[Opening DATA RECORDS section]
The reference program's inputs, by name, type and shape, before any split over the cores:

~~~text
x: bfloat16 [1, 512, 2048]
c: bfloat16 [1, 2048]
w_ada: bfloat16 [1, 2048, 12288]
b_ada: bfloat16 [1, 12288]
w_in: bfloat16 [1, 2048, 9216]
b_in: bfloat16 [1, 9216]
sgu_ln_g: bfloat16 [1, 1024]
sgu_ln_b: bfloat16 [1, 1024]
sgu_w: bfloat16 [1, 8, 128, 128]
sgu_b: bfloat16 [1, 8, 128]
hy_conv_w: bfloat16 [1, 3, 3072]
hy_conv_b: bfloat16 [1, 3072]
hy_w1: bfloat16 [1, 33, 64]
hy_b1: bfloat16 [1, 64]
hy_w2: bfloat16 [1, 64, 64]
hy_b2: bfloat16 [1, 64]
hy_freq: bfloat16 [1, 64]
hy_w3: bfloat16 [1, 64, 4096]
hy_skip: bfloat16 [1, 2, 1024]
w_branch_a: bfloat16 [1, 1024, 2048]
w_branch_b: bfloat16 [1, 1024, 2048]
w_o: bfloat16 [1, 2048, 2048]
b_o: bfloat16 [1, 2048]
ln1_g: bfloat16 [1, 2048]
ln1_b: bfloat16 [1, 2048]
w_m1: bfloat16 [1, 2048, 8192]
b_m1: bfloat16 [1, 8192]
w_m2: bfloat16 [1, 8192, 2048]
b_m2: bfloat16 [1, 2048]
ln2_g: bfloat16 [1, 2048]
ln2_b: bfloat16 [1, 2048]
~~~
[Closing DATA RECORDS section]
■ **ASSIGNMENT**
Reproduce the entries above in full and exactly.

■ **OUTPUT OF THE TASK**
The reference program's inputs, by name, type and shape, before any split over the cores:

~~~text
x: bfloat16 [1, 512, 2048]
c: bfloat16 [1, 2048]
w_ada: bfloat16 [1, 2048, 12288]
b_ada: bfloat16 [1, 12288]
w_in: bfloat16 [1, 2048, 9216]
b_in: bfloat16 [1, 9216]
sgu_ln_g: bfloat16 [1, 1024]
sgu_ln_b: bfloat16 [1, 1024]
sgu_w: bfloat16 [1, 8, 128, 128]
sgu_b: bfloat16 [1, 8, 128]
hy_conv_w: bfloat16 [1, 3, 3072]
hy_conv_b: bfloat16 [1, 3072]
hy_w1: bfloat16 [1, 33, 64]
hy_b1: bfloat16 [1, 64]
hy_w2: bfloat16 [1, 64, 64]
hy_b2: bfloat16 [1, 64]
hy_freq: bfloat16 [1, 64]
hy_w3: bfloat16 [1, 64, 4096]
hy_skip: bfloat16 [1, 2, 1024]
w_branch_a: bfloat16 [1, 1024, 2048]
w_branch_b: bfloat16 [1, 1024, 2048]
w_o: bfloat16 [1, 2048, 2048]
b_o: bfloat16 [1, 2048]
ln1_g: bfloat16 [1, 2048]
ln1_b: bfloat16 [1, 2048]
w_m1: bfloat16 [1, 2048, 8192]
b_m1: bfloat16 [1, 8192]
w_m2: bfloat16 [1, 8192, 2048]
b_m2: bfloat16 [1, 2048]
ln2_g: bfloat16 [1, 2048]
ln2_b: bfloat16 [1, 2048]
~~~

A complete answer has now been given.